Collection entries
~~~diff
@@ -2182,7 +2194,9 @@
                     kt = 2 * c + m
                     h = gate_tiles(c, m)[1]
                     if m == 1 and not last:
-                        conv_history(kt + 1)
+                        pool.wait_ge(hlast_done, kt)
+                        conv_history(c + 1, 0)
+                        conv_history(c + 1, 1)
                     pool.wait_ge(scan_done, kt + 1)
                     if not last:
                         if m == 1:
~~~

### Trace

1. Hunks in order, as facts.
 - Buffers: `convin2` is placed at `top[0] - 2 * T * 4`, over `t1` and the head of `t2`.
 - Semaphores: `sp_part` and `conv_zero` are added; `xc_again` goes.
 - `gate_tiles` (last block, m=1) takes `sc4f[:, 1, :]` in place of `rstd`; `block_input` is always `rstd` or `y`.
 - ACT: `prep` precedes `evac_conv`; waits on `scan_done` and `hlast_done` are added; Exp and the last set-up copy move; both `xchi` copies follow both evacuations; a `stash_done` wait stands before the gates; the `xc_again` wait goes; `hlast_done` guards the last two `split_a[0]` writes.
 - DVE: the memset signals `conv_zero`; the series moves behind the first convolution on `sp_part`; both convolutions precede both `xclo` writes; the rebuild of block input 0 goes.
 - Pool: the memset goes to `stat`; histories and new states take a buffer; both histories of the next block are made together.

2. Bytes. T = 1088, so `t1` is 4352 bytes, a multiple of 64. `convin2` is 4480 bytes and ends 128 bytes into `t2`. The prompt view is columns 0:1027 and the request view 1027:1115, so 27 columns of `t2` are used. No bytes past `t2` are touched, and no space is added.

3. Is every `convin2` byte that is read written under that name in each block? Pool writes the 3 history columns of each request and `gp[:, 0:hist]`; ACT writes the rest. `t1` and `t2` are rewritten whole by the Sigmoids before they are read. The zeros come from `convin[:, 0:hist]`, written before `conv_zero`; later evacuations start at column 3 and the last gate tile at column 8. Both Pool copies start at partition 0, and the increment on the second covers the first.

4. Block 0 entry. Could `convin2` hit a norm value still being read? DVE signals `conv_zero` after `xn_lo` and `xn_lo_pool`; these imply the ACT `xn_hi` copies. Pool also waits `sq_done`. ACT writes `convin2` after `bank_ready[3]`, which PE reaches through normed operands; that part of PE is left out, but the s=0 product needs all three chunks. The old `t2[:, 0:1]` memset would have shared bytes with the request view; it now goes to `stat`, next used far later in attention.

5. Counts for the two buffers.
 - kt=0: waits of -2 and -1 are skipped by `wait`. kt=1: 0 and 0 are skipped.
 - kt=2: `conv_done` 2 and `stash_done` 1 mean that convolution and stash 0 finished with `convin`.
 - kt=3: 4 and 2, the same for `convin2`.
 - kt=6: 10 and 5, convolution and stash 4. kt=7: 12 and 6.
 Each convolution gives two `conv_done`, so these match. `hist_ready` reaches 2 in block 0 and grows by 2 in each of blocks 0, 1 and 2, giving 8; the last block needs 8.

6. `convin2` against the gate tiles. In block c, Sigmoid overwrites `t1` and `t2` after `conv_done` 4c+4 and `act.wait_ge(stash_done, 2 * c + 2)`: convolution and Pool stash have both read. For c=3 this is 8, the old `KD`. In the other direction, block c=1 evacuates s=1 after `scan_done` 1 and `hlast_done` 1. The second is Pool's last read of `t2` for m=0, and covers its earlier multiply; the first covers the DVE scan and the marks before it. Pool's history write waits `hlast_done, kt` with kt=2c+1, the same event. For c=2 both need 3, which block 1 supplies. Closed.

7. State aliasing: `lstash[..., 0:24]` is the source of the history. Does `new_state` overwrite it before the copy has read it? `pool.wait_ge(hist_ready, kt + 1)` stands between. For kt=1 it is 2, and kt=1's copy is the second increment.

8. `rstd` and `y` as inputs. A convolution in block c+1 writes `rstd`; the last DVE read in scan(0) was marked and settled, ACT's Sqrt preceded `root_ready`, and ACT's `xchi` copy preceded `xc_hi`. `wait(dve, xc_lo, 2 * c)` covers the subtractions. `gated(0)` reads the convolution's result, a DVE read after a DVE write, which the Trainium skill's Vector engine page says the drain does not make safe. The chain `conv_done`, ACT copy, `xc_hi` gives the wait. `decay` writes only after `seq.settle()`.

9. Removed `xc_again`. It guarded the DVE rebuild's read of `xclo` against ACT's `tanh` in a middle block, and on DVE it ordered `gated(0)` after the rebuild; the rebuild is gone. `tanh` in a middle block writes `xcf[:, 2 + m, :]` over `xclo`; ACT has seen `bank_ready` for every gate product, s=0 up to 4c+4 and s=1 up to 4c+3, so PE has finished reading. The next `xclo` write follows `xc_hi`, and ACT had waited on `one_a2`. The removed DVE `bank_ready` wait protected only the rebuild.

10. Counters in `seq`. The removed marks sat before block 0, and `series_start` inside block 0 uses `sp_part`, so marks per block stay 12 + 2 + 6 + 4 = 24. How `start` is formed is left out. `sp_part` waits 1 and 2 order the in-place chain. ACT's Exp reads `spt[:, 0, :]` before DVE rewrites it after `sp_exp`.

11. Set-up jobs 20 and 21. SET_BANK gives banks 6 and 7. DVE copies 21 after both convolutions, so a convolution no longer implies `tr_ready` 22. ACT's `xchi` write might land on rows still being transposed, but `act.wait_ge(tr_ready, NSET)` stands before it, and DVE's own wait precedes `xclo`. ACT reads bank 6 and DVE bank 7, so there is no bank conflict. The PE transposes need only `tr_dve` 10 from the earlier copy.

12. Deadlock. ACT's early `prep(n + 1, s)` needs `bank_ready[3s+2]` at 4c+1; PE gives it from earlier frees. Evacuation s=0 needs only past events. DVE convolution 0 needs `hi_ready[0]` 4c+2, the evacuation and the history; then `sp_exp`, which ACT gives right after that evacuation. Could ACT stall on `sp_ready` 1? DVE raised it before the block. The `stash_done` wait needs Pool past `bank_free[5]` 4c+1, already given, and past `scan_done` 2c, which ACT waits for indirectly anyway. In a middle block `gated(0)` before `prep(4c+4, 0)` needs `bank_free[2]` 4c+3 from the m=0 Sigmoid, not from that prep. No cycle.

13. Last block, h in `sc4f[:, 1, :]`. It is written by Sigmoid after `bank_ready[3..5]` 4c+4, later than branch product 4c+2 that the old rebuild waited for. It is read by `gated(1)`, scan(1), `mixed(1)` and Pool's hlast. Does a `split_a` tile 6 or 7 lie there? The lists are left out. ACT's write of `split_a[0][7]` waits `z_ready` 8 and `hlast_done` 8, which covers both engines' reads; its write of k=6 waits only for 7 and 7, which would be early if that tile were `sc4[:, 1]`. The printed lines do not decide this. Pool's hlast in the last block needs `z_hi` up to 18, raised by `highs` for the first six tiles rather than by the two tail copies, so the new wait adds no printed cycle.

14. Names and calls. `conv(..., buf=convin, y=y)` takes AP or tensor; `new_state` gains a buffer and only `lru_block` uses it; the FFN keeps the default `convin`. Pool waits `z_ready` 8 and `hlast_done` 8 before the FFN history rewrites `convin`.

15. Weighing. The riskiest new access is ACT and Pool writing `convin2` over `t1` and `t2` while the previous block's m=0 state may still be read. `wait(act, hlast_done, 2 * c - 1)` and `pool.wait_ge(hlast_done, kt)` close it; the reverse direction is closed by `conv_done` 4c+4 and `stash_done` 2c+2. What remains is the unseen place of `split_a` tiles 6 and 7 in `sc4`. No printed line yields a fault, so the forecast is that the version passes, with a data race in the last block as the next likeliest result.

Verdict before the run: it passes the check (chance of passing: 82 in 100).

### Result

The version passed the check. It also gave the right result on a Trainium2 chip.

Assignment: In the entries above, one line contains "is placed at" and another contains "- kt=3: 4 and". Reproduce exactly those two lines and the lines between them, nothing else.

Solved exercise:
 - Buffers: `convin2` is placed at `top[0] - 2 * T * 4`, over `t1` and the head of `t2`.
 - Semaphores: `sp_part` and `conv_zero` are added; `xc_again` goes.
 - `gate_tiles` (last block, m=1) takes `sc4f[:, 1, :]` in place of `rstd`; `block_input` is always `rstd` or `y`.
 - ACT: `prep` precedes `evac_conv`; waits on `scan_done` and `hlast_done` are added; Exp and the last set-up copy move; both `xchi` copies follow both evacuations; a `stash_done` wait stands before the gates; the `xc_again` wait goes; `hlast_done` guards the last two `split_a[0]` writes.
 - DVE: the memset signals `conv_zero`; the series moves behind the first convolution on `sp_part`; both convolutions precede both `xclo` writes; the rebuild of block input 0 goes.
 - Pool: the memset goes to `stat`; histories and new states take a buffer; both histories of the next block are made together.

2. Bytes. T = 1088, so `t1` is 4352 bytes, a multiple of 64. `convin2` is 4480 bytes and ends 128 bytes into `t2`. The prompt view is columns 0:1027 and the request view 1027:1115, so 27 columns of `t2` are used. No bytes past `t2` are touched, and no space is added.

3. Is every `convin2` byte that is read written under that name in each block? Pool writes the 3 history columns of each request and `gp[:, 0:hist]`; ACT writes the rest. `t1` and `t2` are rewritten whole by the Sigmoids before they are read. The zeros come from `convin[:, 0:hist]`, written before `conv_zero`; later evacuations start at column 3 and the last gate tile at column 8. Both Pool copies start at partition 0, and the increment on the second covers the first.

4. Block 0 entry. Could `convin2` hit a norm value still being read? DVE signals `conv_zero` after `xn_lo` and `xn_lo_pool`; these imply the ACT `xn_hi` copies. Pool also waits `sq_done`. ACT writes `convin2` after `bank_ready[3]`, which PE reaches through normed operands; that part of PE is left out, but the s=0 product needs all three chunks. The old `t2[:, 0:1]` memset would have shared bytes with the request view; it now goes to `stat`, next used far later in attention.

5. Counts for the two buffers.
 - kt=0: waits of -2 and -1 are skipped by `wait`. kt=1: 0 and 0 are skipped.
 - kt=2: `conv_done` 2 and `stash_done` 1 mean that convolution and stash 0 finished with `convin`.
 - kt=3: 4 and 2, the same for `convin2`.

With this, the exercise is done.